Below are the records. List every line holding the word "spreads".

=-=-=

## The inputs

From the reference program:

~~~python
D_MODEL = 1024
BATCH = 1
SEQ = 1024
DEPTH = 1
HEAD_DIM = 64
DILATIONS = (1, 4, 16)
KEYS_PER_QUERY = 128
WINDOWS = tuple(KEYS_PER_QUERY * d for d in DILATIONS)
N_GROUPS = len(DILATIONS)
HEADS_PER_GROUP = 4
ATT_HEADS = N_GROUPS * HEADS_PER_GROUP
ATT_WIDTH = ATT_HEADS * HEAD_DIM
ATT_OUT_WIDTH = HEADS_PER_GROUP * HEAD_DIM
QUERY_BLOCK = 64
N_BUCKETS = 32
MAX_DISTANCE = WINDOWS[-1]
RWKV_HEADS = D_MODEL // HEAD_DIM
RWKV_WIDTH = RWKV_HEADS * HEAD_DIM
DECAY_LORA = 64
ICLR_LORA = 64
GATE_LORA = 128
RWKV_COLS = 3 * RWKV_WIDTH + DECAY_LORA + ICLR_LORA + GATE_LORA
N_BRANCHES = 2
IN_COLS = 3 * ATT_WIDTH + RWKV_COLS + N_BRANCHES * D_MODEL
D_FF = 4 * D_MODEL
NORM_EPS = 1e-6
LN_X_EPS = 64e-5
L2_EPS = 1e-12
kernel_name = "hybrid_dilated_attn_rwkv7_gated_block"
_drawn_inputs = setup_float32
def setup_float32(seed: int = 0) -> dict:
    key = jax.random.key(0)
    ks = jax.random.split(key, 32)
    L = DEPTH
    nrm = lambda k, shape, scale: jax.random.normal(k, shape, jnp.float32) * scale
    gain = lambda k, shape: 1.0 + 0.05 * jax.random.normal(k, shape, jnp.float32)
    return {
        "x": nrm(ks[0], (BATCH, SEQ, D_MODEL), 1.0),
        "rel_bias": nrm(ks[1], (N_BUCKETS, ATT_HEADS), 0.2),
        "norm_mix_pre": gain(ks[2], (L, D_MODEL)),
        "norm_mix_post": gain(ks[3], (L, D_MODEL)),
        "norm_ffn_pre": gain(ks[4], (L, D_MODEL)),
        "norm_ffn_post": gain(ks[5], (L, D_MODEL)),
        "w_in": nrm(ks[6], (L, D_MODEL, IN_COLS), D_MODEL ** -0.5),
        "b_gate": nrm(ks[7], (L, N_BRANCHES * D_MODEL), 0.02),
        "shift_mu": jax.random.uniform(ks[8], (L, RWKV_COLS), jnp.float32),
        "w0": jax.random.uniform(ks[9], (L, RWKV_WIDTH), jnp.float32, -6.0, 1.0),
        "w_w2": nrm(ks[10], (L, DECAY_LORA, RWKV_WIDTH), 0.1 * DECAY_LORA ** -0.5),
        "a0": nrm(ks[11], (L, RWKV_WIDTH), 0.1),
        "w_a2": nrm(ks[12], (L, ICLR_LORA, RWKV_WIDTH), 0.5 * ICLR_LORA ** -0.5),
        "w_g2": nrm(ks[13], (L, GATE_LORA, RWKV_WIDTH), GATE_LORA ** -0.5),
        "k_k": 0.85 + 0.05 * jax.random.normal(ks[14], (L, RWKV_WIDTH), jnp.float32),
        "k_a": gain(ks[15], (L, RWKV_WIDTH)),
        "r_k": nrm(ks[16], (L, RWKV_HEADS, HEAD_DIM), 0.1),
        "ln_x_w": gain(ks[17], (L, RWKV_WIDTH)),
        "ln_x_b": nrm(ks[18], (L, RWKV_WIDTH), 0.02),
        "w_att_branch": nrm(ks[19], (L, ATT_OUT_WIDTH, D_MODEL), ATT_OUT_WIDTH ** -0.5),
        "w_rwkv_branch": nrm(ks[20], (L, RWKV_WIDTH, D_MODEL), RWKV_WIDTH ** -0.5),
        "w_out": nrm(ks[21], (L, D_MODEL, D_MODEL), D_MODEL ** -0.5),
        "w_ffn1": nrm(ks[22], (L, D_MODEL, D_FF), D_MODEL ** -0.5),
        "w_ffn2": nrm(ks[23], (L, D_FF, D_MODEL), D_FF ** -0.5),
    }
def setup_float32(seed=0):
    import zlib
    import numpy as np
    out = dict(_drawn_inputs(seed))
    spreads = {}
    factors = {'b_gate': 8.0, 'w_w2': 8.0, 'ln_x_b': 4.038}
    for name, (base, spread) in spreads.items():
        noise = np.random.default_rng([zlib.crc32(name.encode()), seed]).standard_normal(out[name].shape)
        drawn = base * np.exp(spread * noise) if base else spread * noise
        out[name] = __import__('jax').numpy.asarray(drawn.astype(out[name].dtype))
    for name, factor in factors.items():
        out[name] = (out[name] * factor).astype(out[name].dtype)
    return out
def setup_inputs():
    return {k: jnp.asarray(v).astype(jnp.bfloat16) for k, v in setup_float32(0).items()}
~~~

=-=-=

Response >>
    spreads = {}
    for name, (base, spread) in spreads.items():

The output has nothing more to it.